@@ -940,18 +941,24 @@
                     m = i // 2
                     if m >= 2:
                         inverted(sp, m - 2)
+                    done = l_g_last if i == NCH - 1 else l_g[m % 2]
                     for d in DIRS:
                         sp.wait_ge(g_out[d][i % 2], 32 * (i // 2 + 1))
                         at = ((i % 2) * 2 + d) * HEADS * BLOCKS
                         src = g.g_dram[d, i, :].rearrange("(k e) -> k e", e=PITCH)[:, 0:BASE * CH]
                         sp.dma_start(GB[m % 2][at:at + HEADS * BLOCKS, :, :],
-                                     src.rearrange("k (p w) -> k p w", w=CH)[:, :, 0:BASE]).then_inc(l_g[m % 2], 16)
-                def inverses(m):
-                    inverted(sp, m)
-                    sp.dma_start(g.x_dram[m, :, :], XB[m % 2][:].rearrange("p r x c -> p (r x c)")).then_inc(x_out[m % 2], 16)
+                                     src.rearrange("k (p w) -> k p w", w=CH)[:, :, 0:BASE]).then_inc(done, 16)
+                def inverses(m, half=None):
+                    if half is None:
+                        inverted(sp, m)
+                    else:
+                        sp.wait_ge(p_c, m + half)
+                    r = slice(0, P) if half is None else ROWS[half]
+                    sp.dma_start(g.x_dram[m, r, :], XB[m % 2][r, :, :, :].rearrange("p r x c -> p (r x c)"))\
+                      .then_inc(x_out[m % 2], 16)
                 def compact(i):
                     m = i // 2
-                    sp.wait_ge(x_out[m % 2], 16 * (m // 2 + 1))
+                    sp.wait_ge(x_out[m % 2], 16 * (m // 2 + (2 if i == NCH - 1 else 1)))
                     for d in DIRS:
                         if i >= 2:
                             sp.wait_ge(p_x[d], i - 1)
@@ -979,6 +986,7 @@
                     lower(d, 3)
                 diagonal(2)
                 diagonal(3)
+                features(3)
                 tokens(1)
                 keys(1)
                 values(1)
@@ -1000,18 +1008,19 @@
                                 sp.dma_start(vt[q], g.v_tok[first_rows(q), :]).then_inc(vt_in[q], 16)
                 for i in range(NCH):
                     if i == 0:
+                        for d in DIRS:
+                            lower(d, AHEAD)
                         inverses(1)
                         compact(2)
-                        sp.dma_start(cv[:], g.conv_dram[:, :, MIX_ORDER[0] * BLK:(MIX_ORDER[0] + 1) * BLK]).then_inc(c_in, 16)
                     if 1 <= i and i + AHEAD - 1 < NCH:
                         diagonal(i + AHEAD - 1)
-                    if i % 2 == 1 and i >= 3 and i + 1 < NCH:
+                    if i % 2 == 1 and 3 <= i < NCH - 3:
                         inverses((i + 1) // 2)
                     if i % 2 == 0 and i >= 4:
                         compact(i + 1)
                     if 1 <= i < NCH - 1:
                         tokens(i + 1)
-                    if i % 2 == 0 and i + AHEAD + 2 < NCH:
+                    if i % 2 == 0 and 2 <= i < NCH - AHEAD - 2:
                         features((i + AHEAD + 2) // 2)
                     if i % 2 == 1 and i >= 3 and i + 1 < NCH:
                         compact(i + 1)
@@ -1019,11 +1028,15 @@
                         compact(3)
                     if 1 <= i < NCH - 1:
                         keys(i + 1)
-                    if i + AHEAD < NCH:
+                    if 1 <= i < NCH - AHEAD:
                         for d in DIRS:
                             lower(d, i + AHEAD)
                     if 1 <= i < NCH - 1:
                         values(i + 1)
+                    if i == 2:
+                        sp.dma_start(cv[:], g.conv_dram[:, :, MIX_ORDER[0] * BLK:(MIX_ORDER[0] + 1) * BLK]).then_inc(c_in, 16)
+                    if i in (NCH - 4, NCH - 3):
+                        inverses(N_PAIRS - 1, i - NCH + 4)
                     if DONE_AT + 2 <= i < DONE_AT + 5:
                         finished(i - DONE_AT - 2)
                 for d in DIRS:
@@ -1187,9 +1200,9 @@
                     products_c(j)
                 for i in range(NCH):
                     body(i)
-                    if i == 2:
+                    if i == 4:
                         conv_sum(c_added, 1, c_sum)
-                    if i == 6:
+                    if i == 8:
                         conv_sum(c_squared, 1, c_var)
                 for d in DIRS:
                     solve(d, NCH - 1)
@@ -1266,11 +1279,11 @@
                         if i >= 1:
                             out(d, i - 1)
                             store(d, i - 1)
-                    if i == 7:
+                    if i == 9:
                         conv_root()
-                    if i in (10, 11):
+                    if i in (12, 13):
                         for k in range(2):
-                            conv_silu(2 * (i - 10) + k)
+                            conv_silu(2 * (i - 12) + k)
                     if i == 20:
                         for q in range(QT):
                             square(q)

*Description of the task*. What you give back should be exactly the lines of the data above from the line with "1 else 1)))" through the line with "tokens(i + 1)", both of those included, and nothing more.

*Task answer*.
+                    sp.wait_ge(x_out[m % 2], 16 * (m // 2 + (2 if i == NCH - 1 else 1)))
                     for d in DIRS:
                         if i >= 2:
                             sp.wait_ge(p_x[d], i - 1)
@@ -979,6 +986,7 @@
                     lower(d, 3)
                 diagonal(2)
                 diagonal(3)
+                features(3)
                 tokens(1)
                 keys(1)
                 values(1)
@@ -1000,18 +1008,19 @@
                                 sp.dma_start(vt[q], g.v_tok[first_rows(q), :]).then_inc(vt_in[q], 16)
                 for i in range(NCH):
                     if i == 0:
+                        for d in DIRS:
+                            lower(d, AHEAD)
                         inverses(1)
                         compact(2)
-                        sp.dma_start(cv[:], g.conv_dram[:, :, MIX_ORDER[0] * BLK:(MIX_ORDER[0] + 1) * BLK]).then_inc(c_in, 16)
                     if 1 <= i and i + AHEAD - 1 < NCH:
                         diagonal(i + AHEAD - 1)
-                    if i % 2 == 1 and i >= 3 and i + 1 < NCH:
+                    if i % 2 == 1 and 3 <= i < NCH - 3:
                         inverses((i + 1) // 2)
                     if i % 2 == 0 and i >= 4:
                         compact(i + 1)
                     if 1 <= i < NCH - 1:
                         tokens(i + 1)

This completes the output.